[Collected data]
....................

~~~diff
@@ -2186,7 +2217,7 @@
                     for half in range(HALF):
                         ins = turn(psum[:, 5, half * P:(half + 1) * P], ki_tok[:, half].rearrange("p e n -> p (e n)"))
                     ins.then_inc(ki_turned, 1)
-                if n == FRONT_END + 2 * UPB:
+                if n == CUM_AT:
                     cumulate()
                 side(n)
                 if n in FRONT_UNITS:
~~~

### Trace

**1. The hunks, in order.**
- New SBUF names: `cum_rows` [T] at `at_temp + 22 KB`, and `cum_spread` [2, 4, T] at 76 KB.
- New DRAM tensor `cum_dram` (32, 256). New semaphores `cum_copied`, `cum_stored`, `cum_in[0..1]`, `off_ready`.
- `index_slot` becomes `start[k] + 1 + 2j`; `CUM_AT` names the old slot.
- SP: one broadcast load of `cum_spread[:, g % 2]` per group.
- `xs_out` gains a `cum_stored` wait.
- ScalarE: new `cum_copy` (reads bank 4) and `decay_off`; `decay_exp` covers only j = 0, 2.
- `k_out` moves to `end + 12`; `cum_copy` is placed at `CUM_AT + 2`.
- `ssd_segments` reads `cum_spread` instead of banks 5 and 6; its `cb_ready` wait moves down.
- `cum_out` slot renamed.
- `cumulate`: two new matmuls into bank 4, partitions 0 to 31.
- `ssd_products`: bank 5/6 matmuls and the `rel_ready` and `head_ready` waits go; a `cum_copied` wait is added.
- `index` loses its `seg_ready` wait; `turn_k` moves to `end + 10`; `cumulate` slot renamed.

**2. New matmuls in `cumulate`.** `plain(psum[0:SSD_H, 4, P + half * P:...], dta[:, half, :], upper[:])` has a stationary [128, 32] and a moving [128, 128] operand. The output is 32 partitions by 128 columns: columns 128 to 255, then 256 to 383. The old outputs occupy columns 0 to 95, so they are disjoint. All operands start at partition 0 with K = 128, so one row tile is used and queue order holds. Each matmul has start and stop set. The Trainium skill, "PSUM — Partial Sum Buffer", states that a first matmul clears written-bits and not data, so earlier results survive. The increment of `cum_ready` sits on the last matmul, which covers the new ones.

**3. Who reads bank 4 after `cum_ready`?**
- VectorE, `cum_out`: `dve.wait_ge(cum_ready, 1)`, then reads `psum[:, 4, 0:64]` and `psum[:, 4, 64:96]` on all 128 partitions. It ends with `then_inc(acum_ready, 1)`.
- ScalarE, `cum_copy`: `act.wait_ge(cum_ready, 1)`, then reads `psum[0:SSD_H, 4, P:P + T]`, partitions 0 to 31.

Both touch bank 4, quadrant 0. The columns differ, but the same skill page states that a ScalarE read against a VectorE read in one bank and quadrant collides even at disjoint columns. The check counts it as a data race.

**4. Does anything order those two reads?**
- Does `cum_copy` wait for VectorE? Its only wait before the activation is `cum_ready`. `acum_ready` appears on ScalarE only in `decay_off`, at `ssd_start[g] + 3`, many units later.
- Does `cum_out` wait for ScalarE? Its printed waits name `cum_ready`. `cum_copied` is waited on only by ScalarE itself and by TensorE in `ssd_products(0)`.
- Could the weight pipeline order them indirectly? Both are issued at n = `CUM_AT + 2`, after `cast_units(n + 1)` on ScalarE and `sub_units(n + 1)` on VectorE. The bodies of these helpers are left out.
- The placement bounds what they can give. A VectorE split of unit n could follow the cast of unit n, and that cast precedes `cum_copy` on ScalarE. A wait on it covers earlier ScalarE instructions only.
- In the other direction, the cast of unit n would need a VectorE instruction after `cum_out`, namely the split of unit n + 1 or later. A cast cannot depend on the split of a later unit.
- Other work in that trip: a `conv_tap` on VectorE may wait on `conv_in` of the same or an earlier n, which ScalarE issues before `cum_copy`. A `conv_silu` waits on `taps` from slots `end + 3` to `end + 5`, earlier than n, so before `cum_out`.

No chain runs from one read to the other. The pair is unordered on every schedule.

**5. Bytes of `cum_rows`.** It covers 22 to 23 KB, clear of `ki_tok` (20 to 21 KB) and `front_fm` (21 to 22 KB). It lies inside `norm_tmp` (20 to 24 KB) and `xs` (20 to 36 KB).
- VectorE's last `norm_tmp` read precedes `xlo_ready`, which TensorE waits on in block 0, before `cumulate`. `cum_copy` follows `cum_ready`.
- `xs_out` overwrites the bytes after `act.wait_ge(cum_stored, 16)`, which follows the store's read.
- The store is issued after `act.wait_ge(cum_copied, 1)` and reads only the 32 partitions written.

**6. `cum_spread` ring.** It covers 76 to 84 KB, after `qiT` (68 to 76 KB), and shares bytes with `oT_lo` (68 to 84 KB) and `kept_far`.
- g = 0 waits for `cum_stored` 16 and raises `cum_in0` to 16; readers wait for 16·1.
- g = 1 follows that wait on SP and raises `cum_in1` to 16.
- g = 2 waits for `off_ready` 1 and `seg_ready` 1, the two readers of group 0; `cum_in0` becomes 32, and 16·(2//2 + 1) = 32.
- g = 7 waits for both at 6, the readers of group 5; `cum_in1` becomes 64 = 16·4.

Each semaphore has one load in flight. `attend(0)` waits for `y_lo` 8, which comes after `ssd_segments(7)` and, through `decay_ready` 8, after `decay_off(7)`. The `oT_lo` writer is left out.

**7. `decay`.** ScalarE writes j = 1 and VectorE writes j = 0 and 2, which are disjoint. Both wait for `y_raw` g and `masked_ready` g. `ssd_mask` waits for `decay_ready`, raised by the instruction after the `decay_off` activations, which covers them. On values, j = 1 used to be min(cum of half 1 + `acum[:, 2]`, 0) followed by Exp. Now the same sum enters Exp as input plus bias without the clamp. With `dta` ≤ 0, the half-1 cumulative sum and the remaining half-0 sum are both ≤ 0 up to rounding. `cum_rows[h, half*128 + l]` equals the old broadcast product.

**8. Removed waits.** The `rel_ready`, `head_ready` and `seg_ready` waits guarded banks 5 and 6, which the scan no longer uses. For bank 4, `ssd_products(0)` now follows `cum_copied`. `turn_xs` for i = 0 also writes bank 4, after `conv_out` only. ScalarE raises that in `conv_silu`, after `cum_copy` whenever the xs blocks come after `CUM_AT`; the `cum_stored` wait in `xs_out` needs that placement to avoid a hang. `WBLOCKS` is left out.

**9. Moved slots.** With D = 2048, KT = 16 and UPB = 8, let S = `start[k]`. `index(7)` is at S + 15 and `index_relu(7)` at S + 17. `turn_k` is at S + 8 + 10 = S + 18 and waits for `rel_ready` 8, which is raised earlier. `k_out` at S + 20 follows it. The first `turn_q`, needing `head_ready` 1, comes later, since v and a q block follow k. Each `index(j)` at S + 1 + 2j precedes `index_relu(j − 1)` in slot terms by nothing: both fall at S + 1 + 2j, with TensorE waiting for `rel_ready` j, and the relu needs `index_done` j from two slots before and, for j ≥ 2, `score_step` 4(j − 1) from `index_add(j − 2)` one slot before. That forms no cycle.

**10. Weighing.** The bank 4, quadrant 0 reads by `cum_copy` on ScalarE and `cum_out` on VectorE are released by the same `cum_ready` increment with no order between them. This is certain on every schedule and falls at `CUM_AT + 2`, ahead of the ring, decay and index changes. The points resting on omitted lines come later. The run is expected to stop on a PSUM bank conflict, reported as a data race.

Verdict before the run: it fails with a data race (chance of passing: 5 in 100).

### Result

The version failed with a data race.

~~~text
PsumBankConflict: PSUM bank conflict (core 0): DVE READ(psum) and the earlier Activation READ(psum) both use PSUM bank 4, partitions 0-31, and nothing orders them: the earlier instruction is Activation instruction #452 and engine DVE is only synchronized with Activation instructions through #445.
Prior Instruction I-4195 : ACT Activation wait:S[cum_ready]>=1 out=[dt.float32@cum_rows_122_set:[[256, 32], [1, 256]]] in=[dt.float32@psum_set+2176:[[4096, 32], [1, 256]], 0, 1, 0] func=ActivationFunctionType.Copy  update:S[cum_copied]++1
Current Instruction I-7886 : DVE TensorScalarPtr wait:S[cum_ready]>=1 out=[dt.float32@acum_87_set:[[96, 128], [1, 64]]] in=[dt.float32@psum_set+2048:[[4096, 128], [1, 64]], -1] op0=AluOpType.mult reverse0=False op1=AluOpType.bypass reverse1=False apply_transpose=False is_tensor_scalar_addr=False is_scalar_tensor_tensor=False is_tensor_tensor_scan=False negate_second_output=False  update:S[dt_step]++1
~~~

....................

PROBLEM DETAILS
How many lines above contain the word "issued"? Reply with only the number.

ANSWER TO THIS EXERCISE
2